▶ **Items from a data source**:
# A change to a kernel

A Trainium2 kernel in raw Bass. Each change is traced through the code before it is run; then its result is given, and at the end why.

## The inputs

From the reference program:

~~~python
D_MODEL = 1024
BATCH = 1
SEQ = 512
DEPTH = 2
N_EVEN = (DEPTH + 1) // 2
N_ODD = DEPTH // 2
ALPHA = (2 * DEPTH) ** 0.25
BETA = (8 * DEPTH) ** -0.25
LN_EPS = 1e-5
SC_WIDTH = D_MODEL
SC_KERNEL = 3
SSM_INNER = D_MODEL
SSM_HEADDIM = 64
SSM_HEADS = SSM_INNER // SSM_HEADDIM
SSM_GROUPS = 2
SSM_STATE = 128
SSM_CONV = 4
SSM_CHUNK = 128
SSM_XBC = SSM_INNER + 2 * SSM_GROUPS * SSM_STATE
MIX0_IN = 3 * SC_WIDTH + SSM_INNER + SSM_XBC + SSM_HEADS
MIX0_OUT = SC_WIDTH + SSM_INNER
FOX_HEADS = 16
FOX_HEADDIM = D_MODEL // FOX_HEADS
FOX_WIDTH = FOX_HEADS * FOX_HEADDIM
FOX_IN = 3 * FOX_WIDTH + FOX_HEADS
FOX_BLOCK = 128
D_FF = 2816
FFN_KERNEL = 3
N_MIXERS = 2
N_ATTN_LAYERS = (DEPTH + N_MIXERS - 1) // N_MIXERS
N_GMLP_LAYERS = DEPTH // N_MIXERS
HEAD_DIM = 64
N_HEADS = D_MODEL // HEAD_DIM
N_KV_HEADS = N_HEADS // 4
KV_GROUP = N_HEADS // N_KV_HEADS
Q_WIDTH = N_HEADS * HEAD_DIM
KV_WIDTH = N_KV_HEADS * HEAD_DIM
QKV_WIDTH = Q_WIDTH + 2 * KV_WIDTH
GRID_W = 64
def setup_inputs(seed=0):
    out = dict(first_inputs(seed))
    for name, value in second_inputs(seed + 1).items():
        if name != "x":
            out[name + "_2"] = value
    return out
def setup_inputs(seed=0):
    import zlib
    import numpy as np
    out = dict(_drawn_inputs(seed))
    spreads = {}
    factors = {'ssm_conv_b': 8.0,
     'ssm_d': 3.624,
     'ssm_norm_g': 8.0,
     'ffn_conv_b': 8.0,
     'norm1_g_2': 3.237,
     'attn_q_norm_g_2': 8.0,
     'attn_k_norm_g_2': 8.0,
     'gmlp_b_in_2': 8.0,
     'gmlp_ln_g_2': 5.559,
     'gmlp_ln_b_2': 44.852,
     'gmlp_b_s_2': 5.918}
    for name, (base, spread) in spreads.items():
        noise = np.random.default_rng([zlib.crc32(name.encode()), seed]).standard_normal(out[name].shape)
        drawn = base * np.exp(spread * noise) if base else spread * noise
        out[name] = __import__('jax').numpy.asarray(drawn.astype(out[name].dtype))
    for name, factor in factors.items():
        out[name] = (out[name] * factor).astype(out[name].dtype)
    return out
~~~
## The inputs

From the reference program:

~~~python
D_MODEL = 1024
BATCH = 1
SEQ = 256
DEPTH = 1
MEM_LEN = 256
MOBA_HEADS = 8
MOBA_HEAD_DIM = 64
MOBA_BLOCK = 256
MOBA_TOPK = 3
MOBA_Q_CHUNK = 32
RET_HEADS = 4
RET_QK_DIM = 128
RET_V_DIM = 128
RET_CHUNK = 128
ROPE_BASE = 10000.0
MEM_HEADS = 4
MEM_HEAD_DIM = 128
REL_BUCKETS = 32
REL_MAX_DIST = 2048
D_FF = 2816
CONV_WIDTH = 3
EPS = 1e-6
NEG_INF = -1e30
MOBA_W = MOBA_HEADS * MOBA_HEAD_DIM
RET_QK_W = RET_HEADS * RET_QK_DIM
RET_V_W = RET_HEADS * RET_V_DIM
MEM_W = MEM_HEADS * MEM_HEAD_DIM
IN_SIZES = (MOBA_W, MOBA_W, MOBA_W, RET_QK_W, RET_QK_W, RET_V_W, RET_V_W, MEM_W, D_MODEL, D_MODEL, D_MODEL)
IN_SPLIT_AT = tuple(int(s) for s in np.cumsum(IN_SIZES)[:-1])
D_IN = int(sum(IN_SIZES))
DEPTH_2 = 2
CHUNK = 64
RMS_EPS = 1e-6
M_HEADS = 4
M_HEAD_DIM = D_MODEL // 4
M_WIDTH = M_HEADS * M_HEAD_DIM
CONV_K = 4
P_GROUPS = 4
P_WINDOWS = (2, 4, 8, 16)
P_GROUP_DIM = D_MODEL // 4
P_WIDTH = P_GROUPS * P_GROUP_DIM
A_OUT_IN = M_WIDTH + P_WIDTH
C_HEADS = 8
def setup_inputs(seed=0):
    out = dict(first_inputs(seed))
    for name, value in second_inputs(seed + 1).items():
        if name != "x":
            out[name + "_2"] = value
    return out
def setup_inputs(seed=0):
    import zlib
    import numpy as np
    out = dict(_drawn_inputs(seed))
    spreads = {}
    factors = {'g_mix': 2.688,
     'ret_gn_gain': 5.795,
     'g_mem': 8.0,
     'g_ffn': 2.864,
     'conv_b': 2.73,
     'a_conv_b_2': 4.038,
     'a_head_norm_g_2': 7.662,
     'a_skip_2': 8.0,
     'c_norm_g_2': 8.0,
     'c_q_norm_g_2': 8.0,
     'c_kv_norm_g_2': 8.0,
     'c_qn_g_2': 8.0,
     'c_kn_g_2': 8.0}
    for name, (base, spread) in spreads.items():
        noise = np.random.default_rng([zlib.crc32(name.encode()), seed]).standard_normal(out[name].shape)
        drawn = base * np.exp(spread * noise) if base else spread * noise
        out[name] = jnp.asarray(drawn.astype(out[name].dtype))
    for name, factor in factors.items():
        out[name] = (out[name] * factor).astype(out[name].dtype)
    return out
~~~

▶ **EXERCISE AIM**: Your answer should consist of every line from the entries that holds "change".

▶ **REPLY**:
# A change to a kernel
A Trainium2 kernel in raw Bass. Each change is traced through the code before it is run; then its result is given, and at the end why.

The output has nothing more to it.